[Extracted data entries]
- - -

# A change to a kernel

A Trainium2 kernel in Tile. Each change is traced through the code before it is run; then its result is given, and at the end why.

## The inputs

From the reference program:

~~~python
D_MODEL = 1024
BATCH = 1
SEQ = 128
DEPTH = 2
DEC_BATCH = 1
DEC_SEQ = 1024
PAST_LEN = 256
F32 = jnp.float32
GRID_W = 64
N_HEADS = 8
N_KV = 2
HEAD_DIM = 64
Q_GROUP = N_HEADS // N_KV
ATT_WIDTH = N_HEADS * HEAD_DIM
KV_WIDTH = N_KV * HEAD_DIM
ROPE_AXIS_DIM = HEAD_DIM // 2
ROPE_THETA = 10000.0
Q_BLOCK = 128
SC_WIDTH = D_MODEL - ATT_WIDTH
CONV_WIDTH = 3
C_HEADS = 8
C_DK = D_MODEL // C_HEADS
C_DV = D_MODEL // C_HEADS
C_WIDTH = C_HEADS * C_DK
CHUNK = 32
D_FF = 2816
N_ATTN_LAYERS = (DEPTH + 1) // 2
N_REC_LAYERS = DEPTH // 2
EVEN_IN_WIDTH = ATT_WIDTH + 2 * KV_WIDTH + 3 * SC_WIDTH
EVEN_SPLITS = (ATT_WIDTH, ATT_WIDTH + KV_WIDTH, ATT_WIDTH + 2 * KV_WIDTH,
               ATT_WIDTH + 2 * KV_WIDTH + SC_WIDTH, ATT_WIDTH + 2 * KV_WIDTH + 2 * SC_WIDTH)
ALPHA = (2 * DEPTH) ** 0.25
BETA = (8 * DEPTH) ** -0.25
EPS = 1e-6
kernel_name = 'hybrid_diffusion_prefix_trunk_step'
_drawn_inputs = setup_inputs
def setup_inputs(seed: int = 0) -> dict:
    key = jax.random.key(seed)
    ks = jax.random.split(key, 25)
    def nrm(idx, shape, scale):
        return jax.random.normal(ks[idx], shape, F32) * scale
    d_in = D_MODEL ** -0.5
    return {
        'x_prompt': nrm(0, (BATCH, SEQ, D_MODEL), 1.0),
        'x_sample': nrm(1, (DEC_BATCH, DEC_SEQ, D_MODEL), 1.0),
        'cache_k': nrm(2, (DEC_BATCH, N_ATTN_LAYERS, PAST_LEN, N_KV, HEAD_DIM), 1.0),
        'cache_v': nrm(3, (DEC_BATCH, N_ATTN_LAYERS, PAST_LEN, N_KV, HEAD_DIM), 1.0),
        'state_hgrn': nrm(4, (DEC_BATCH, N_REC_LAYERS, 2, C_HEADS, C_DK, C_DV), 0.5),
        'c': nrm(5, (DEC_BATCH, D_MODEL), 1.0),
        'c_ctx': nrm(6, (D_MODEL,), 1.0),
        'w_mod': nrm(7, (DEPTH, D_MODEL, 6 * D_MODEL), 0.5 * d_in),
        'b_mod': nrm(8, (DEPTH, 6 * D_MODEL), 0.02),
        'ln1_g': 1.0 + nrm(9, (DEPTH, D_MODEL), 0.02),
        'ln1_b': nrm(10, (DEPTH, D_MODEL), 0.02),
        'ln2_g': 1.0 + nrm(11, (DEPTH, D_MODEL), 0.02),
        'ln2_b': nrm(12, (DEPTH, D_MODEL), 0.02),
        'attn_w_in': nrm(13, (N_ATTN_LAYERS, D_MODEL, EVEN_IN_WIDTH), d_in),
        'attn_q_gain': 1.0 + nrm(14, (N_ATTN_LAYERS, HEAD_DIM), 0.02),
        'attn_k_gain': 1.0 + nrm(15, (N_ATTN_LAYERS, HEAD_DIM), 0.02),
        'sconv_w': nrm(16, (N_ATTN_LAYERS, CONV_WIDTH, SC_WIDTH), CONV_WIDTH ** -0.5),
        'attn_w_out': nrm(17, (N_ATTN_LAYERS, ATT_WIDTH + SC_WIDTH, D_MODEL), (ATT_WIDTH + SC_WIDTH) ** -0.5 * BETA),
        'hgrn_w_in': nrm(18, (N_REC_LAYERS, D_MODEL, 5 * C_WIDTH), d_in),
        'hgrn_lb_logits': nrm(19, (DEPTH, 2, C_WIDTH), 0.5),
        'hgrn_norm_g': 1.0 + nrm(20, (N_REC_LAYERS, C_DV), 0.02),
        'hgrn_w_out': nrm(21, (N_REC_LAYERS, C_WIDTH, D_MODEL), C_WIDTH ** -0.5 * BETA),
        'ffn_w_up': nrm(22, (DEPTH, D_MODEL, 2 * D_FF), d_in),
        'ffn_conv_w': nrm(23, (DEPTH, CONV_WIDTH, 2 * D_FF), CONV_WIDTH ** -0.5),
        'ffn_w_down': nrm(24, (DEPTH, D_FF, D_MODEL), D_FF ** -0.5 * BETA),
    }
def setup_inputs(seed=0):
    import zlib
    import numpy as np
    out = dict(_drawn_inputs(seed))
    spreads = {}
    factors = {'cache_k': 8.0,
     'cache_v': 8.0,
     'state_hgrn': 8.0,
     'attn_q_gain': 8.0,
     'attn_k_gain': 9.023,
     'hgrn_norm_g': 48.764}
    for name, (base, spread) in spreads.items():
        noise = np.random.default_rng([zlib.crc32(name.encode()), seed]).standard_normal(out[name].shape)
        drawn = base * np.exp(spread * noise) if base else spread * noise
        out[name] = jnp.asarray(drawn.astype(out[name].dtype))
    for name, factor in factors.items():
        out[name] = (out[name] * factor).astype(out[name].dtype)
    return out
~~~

- - -

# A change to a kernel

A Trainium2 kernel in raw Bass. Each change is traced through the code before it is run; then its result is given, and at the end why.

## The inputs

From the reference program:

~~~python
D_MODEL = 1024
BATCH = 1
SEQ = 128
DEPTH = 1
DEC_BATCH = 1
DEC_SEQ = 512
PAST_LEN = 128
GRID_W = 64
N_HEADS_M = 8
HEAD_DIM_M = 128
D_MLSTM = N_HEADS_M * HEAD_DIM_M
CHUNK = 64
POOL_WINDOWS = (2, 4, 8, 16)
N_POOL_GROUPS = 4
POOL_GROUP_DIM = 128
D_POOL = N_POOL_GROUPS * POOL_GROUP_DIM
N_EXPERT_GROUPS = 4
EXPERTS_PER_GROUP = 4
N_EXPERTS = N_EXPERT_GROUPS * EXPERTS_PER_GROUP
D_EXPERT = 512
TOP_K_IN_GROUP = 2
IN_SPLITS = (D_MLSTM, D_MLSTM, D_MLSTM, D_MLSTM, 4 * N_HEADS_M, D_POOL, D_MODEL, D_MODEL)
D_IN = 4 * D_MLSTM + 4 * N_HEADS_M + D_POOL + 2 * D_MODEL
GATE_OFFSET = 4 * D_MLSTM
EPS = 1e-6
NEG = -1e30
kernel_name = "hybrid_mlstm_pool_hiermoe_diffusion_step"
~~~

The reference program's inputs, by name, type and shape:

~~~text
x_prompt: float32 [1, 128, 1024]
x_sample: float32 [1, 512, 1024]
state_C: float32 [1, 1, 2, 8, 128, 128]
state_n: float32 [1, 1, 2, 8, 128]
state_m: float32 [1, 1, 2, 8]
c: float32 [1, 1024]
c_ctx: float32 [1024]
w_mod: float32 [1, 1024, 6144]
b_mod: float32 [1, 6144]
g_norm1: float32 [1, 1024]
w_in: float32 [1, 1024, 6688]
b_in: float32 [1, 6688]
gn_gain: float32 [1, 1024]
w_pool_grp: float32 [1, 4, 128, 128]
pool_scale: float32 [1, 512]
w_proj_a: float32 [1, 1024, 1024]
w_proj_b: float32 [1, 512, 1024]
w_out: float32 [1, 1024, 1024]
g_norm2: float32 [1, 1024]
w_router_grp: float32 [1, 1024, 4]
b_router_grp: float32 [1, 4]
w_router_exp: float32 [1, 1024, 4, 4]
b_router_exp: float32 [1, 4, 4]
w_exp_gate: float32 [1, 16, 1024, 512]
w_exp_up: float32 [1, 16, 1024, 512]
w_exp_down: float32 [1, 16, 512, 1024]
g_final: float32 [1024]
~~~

- - -

* [EXERCISE GOAL] Among the records, find the lines that contain "return" and copy each of them.

* [YOUR SOLUTION]
        return jax.random.normal(ks[idx], shape, F32) * scale
    return {
    return out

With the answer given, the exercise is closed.